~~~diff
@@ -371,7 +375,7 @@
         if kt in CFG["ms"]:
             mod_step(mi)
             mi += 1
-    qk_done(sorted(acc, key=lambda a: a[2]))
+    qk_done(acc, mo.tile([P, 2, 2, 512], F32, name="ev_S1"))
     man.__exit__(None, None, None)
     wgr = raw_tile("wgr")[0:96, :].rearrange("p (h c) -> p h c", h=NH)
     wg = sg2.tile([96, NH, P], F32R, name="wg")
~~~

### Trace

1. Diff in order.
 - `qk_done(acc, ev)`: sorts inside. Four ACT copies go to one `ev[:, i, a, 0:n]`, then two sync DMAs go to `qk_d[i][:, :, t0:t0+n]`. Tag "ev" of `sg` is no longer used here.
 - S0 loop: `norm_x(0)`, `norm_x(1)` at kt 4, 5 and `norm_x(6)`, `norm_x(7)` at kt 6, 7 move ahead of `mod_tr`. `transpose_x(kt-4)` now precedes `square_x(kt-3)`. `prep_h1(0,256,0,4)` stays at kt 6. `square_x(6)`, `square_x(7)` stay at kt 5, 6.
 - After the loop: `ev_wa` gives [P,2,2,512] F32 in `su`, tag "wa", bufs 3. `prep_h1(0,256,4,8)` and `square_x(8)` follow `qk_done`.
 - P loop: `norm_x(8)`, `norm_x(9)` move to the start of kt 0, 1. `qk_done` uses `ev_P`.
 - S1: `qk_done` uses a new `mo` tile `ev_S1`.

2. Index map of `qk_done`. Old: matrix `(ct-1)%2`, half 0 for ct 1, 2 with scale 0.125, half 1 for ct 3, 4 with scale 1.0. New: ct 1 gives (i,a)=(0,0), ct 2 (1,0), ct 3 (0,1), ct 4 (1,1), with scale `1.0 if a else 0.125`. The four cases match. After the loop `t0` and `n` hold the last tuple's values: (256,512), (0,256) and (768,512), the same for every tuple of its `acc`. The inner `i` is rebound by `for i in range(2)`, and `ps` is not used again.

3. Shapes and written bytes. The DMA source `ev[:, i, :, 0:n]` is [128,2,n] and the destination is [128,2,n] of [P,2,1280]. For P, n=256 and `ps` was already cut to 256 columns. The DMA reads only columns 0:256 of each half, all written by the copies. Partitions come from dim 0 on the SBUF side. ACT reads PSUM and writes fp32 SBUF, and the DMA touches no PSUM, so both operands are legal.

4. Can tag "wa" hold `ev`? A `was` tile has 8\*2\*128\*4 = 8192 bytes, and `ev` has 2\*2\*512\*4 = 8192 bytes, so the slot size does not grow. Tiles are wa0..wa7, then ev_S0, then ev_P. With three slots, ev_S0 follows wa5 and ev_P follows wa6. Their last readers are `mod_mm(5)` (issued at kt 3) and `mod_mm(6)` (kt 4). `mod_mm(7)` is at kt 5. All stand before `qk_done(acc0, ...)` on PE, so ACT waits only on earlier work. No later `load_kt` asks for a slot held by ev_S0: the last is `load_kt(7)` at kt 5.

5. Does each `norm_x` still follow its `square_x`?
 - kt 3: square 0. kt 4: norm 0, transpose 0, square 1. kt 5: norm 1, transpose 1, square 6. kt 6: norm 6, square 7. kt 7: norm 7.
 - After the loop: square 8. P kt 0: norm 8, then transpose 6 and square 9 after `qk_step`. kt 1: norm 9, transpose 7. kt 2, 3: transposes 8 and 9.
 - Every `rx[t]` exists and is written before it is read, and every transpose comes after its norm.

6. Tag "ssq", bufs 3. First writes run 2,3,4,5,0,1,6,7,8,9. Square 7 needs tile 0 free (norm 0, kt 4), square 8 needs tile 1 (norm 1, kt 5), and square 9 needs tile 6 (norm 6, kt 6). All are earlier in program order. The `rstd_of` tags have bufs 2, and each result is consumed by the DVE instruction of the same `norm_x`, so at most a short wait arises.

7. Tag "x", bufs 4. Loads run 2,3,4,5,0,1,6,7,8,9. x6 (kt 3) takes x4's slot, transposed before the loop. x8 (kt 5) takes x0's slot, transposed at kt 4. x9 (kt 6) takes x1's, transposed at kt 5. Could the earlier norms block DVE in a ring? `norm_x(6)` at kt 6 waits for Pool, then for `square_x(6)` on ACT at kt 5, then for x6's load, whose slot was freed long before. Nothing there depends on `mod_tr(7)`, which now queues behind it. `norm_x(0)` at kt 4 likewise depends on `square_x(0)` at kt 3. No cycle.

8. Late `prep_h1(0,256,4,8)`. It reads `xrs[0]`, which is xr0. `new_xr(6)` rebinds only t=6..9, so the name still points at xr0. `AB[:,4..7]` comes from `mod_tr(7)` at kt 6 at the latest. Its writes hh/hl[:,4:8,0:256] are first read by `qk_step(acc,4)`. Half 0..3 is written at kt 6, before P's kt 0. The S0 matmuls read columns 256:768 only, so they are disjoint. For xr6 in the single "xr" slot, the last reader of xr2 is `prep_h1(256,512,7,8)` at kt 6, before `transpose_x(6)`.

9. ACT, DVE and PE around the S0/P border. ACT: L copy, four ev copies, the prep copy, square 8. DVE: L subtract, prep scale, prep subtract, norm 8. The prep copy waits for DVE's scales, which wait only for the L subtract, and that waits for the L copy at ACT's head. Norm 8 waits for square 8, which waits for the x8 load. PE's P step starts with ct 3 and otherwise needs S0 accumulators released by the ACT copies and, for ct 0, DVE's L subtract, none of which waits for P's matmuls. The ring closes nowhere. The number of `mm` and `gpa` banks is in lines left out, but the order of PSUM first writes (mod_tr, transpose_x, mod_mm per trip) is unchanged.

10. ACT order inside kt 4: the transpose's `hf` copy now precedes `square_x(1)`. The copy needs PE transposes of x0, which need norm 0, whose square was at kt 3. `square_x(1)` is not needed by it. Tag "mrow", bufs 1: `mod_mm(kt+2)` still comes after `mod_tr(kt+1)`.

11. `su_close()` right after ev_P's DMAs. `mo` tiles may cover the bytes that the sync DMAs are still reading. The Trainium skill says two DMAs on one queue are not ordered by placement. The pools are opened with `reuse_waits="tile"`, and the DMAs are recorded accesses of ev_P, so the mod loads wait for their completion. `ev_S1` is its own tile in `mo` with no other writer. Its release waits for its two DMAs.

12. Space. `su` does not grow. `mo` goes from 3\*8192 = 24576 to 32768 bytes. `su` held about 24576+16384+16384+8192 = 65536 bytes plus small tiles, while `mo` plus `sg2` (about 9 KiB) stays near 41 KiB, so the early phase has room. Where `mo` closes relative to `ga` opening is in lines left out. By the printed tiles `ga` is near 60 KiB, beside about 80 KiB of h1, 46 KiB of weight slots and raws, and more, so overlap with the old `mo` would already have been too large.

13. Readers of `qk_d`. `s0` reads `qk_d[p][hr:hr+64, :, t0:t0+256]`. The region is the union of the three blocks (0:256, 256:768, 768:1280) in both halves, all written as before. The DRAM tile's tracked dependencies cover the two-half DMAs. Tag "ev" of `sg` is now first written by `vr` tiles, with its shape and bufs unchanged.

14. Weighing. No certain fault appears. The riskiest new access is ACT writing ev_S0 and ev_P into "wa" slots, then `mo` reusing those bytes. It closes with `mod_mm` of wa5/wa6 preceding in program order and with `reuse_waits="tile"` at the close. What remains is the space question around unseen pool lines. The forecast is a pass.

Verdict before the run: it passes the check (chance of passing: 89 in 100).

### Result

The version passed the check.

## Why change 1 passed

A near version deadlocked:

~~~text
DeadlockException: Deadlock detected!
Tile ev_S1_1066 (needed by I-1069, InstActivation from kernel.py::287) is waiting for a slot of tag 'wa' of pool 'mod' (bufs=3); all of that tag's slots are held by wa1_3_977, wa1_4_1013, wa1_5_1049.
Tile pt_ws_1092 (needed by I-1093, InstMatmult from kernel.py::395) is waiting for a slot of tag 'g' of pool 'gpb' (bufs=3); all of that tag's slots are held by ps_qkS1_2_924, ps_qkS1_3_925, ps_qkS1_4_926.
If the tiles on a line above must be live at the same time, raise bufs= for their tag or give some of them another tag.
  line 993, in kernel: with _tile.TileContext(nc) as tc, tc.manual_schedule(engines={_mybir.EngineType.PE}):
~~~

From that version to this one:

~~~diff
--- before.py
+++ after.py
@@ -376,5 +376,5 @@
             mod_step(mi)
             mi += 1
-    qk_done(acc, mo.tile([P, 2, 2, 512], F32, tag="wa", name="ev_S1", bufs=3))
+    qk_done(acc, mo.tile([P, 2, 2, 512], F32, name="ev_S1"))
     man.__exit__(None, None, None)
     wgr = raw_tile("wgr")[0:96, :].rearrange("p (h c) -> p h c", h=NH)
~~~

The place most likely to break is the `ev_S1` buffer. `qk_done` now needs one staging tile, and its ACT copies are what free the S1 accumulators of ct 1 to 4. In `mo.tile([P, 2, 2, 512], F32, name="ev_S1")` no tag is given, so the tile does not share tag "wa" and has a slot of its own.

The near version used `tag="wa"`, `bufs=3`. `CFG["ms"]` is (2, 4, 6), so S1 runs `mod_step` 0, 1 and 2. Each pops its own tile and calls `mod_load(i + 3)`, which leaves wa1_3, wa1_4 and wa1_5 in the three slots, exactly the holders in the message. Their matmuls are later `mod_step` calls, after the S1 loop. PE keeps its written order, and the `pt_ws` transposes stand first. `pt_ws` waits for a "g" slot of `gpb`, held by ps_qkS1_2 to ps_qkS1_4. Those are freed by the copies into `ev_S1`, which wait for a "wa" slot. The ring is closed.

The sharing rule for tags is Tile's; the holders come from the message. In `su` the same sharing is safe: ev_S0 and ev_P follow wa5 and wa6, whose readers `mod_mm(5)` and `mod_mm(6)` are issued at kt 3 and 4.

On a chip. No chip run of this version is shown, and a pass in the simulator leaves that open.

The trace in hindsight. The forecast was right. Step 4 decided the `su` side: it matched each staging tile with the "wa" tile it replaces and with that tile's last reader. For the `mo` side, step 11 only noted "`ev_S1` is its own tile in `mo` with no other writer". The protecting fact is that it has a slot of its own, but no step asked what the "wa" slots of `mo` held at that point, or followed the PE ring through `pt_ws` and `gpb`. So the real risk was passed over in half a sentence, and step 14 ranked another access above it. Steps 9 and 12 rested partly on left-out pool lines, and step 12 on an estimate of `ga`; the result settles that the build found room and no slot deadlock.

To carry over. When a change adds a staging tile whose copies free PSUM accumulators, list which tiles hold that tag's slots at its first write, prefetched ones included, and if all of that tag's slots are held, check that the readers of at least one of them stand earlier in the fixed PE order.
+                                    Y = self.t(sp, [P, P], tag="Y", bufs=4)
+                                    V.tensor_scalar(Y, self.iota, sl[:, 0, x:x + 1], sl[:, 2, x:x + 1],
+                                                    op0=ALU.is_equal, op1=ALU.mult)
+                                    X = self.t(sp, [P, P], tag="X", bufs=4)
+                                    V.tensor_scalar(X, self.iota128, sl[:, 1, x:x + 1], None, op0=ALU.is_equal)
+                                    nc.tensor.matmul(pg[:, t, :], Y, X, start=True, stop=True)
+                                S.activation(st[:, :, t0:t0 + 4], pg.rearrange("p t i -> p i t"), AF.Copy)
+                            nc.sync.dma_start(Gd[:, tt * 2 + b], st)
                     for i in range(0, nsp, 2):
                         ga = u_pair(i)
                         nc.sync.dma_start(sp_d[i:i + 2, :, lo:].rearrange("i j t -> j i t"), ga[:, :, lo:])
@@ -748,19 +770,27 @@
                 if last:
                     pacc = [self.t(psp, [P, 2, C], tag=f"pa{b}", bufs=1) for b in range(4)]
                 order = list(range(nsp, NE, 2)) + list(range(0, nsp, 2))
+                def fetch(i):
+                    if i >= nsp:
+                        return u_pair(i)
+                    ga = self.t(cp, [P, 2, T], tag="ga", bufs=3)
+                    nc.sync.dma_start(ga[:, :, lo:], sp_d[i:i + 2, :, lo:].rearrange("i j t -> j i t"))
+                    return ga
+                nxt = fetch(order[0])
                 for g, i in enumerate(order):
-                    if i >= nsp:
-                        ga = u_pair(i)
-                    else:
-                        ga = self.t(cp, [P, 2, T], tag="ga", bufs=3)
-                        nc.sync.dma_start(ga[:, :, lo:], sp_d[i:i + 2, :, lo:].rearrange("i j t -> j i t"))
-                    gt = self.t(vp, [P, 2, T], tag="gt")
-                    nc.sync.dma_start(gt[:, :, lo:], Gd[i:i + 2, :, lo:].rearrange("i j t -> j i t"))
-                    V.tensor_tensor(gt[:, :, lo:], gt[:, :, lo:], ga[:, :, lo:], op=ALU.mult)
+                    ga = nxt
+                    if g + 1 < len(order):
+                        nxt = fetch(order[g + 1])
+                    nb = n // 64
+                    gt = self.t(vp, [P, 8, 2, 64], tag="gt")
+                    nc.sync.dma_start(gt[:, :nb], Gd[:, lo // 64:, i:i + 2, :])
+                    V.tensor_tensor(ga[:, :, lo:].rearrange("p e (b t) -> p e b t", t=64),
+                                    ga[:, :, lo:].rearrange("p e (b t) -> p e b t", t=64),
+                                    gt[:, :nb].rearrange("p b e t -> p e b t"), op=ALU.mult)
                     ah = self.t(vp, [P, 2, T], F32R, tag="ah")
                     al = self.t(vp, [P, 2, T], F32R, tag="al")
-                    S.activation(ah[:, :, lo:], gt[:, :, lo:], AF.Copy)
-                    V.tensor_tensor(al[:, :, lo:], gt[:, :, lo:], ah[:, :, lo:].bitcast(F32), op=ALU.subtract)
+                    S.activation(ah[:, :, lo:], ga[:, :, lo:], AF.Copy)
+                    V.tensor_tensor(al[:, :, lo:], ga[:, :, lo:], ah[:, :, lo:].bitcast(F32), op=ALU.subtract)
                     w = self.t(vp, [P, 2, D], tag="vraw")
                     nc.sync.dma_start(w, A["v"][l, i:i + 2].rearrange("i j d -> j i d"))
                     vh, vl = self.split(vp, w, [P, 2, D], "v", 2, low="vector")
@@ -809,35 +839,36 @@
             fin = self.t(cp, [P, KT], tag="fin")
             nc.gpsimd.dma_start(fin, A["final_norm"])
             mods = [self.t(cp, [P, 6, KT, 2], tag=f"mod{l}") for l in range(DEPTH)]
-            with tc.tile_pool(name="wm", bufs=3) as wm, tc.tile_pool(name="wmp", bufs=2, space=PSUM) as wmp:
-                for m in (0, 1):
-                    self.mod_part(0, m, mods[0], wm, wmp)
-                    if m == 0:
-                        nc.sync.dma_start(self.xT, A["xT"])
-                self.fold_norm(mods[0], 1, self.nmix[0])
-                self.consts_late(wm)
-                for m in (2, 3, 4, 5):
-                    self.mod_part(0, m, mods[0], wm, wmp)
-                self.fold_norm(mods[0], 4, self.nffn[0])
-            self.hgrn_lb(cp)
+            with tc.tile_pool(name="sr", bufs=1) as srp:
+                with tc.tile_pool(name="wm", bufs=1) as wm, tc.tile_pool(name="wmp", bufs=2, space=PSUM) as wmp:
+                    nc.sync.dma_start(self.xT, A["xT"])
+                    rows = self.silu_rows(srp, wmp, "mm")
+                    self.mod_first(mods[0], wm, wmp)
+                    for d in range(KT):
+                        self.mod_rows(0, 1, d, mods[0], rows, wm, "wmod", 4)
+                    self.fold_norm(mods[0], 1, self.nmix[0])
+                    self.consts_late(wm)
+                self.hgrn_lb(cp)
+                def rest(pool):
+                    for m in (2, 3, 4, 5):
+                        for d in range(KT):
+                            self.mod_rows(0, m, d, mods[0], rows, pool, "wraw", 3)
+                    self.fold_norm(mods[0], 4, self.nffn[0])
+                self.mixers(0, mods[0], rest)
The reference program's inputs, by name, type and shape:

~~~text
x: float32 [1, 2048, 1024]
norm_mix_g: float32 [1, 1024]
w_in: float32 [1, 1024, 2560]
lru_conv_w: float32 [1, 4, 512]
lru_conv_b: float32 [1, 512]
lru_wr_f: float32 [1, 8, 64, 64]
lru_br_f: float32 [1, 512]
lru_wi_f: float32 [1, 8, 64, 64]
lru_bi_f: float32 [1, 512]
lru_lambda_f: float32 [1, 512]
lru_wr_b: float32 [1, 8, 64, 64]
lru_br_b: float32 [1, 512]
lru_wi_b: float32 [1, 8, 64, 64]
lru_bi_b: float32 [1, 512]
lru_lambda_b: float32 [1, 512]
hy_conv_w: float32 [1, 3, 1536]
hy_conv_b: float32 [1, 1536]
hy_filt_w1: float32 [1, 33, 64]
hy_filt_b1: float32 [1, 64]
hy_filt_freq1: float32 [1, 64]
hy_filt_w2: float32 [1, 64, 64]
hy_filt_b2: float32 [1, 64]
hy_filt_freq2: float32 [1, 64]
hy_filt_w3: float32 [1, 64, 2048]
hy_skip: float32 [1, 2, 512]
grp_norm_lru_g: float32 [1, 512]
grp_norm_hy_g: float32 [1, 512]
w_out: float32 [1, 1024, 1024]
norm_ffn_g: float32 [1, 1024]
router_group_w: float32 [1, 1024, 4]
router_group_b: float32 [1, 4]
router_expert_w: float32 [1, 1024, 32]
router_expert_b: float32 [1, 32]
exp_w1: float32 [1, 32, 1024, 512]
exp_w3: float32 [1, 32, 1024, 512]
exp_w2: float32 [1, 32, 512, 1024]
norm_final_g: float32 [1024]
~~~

TRY IT: A complete answer reproduces every line of the records in which the word "precedes" occurs.

ANSWER TO THIS TASK:
 - S0 loop: `norm_x(0)`, `norm_x(1)` at kt 4, 5 and `norm_x(6)`, `norm_x(7)` at kt 6, 7 move ahead of `mod_tr`. `transpose_x(kt-4)` now precedes `square_x(kt-3)`. `prep_h1(0,256,0,4)` stays at kt 6. `square_x(6)`, `square_x(7)` stay at kt 5, 6.
10. ACT order inside kt 4: the transpose's `hf` copy now precedes `square_x(1)`. The copy needs PE transposes of x0, which need norm 0, whose square was at kt 3. `square_x(1)` is not needed by it. Tag "mrow", bufs 1: `mod_mm(kt+2)` still comes after `mod_tr(kt+1)`.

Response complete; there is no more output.